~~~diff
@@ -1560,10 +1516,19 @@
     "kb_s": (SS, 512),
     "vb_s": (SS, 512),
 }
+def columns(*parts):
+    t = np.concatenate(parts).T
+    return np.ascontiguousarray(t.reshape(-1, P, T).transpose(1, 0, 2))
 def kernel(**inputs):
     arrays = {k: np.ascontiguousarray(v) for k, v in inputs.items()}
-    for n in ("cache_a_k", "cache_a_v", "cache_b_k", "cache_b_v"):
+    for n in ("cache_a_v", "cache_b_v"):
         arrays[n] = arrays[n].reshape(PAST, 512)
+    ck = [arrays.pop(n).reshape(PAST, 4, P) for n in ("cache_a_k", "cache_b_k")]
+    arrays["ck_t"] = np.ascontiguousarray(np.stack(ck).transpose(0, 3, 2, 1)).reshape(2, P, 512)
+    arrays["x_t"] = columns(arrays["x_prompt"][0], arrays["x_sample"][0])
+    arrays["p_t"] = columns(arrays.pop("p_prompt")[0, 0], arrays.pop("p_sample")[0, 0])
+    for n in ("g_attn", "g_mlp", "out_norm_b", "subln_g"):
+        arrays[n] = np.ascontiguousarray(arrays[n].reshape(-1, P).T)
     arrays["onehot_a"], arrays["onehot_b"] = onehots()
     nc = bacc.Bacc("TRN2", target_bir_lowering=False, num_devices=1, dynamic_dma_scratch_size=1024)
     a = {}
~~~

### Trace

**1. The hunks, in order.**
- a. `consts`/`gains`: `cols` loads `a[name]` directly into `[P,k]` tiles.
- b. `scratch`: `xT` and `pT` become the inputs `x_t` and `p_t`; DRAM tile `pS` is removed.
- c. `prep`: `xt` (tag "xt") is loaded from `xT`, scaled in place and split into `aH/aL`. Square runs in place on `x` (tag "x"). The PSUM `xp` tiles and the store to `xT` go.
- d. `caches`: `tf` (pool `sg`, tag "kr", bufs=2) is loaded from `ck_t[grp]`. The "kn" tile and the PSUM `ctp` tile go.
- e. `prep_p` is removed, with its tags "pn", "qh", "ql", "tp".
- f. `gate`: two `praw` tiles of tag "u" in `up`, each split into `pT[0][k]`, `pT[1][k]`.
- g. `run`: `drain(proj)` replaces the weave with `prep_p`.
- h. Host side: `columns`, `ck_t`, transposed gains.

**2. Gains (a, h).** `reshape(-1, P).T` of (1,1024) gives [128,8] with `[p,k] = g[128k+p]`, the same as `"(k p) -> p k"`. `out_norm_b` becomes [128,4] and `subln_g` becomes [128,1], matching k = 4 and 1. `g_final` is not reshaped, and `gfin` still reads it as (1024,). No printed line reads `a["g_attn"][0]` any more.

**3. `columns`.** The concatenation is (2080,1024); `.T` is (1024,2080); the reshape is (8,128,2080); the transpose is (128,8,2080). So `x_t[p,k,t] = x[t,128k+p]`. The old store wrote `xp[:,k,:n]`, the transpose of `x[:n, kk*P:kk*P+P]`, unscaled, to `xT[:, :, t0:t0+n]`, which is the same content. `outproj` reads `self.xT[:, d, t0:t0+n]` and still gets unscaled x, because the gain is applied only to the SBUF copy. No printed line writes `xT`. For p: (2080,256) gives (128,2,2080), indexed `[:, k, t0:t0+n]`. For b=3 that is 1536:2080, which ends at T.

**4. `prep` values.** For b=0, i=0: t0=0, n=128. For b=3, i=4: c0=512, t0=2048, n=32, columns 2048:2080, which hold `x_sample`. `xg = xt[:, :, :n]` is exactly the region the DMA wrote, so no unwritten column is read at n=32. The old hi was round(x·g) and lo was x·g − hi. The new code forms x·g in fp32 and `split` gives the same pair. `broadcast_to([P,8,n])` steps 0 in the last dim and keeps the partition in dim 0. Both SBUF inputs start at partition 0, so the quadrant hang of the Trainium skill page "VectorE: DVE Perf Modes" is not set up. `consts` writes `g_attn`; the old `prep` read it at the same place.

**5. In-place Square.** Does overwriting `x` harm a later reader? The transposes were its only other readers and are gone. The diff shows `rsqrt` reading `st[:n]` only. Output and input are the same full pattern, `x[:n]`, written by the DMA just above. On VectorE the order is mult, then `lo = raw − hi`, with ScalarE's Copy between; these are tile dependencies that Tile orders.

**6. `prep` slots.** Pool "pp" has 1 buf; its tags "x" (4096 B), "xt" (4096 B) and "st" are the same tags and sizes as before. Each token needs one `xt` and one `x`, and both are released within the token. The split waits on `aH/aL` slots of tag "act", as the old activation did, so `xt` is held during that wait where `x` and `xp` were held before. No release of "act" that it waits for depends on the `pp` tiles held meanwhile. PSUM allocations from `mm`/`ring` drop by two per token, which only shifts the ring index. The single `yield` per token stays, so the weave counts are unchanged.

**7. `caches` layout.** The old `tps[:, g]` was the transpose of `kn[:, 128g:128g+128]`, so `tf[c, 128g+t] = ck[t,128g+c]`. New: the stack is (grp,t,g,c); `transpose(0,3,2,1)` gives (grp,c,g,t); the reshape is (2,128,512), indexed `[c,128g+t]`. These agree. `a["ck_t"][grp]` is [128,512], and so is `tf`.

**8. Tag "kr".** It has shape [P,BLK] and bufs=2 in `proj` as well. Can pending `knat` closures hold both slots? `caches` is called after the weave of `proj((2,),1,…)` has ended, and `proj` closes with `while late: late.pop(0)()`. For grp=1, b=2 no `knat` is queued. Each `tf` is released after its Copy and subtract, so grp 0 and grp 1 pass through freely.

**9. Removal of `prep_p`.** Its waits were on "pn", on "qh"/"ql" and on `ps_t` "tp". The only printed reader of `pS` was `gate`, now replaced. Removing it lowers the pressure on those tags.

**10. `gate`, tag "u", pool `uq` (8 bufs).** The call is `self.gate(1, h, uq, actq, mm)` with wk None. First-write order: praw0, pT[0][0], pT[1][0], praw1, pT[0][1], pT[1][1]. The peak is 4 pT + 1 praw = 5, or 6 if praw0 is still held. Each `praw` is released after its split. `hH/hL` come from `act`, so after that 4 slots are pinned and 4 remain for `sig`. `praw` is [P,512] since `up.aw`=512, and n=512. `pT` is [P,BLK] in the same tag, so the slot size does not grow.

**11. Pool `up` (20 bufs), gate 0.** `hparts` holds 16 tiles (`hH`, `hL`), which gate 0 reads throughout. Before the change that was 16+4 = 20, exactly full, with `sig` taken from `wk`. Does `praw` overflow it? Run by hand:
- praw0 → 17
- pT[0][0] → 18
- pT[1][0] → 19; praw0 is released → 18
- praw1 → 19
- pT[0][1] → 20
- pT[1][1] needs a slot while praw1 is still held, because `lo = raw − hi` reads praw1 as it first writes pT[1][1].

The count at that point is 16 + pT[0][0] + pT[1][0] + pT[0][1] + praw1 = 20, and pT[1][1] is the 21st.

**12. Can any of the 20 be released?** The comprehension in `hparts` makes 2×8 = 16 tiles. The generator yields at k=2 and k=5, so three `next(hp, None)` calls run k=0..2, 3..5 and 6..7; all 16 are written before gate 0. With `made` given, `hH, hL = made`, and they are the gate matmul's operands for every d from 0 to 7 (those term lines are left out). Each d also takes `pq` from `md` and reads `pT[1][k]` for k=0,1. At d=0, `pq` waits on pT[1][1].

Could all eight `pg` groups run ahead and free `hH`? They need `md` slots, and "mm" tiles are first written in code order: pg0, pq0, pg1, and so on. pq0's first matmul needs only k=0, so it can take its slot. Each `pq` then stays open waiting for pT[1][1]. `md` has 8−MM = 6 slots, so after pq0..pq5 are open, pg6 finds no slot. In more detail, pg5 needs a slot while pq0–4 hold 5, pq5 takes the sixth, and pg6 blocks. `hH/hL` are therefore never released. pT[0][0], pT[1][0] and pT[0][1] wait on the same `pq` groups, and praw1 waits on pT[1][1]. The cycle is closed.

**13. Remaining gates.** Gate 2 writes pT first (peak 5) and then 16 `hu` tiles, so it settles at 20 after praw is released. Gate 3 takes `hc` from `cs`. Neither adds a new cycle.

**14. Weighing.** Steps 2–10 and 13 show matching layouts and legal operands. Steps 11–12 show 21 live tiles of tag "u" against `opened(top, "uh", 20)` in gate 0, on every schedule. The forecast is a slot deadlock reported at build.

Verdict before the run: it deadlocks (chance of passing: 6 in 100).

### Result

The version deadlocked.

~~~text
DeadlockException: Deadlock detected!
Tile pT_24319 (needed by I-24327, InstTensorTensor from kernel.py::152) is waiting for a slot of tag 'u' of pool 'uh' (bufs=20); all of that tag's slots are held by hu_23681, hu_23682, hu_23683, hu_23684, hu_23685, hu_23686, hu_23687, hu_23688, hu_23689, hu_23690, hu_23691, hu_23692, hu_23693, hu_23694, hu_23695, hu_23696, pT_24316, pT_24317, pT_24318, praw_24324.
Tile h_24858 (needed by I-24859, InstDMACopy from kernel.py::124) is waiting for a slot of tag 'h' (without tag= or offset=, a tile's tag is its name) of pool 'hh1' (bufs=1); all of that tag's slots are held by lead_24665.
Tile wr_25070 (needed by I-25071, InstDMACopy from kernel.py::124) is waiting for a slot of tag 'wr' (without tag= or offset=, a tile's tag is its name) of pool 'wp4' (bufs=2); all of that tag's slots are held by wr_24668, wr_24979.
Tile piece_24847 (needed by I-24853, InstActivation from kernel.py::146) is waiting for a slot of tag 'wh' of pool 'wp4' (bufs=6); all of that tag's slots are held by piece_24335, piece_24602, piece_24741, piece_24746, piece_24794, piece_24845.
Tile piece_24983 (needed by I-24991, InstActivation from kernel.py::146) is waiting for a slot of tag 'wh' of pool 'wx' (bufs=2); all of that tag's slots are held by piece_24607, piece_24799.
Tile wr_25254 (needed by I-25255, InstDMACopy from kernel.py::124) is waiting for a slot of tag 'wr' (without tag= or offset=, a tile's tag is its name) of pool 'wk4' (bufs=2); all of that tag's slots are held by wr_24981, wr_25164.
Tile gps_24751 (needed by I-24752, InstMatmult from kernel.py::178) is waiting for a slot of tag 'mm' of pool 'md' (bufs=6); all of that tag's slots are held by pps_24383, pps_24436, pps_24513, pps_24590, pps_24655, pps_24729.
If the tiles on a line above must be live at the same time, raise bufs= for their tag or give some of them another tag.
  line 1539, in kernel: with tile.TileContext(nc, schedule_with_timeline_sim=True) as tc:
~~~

## Exercise brief
Once you find the line with "that Tile orders." above, print it and every line after it up to and including the line with "pass through freely.", exactly as written and nothing else.

## Written answer
**5. In-place Square.** Does overwriting `x` harm a later reader? The transposes were its only other readers and are gone. The diff shows `rsqrt` reading `st[:n]` only. Output and input are the same full pattern, `x[:n]`, written by the DMA just above. On VectorE the order is mult, then `lo = raw − hi`, with ScalarE's Copy between; these are tile dependencies that Tile orders.

**6. `prep` slots.** Pool "pp" has 1 buf; its tags "x" (4096 B), "xt" (4096 B) and "st" are the same tags and sizes as before. Each token needs one `xt` and one `x`, and both are released within the token. The split waits on `aH/aL` slots of tag "act", as the old activation did, so `xt` is held during that wait where `x` and `xp` were held before. No release of "act" that it waits for depends on the `pp` tiles held meanwhile. PSUM allocations from `mm`/`ring` drop by two per token, which only shifts the ring index. The single `yield` per token stays, so the weave counts are unchanged.

**7. `caches` layout.** The old `tps[:, g]` was the transpose of `kn[:, 128g:128g+128]`, so `tf[c, 128g+t] = ck[t,128g+c]`. New: the stack is (grp,t,g,c); `transpose(0,3,2,1)` gives (grp,c,g,t); the reshape is (2,128,512), indexed `[c,128g+t]`. These agree. `a["ck_t"][grp]` is [128,512], and so is `tf`.

**8. Tag "kr".** It has shape [P,BLK] and bufs=2 in `proj` as well. Can pending `knat` closures hold both slots? `caches` is called after the weave of `proj((2,),1,…)` has ended, and `proj` closes with `while late: late.pop(0)()`. For grp=1, b=2 no `knat` is queued. Each `tf` is released after its Copy and subtract, so grp 0 and grp 1 pass through freely.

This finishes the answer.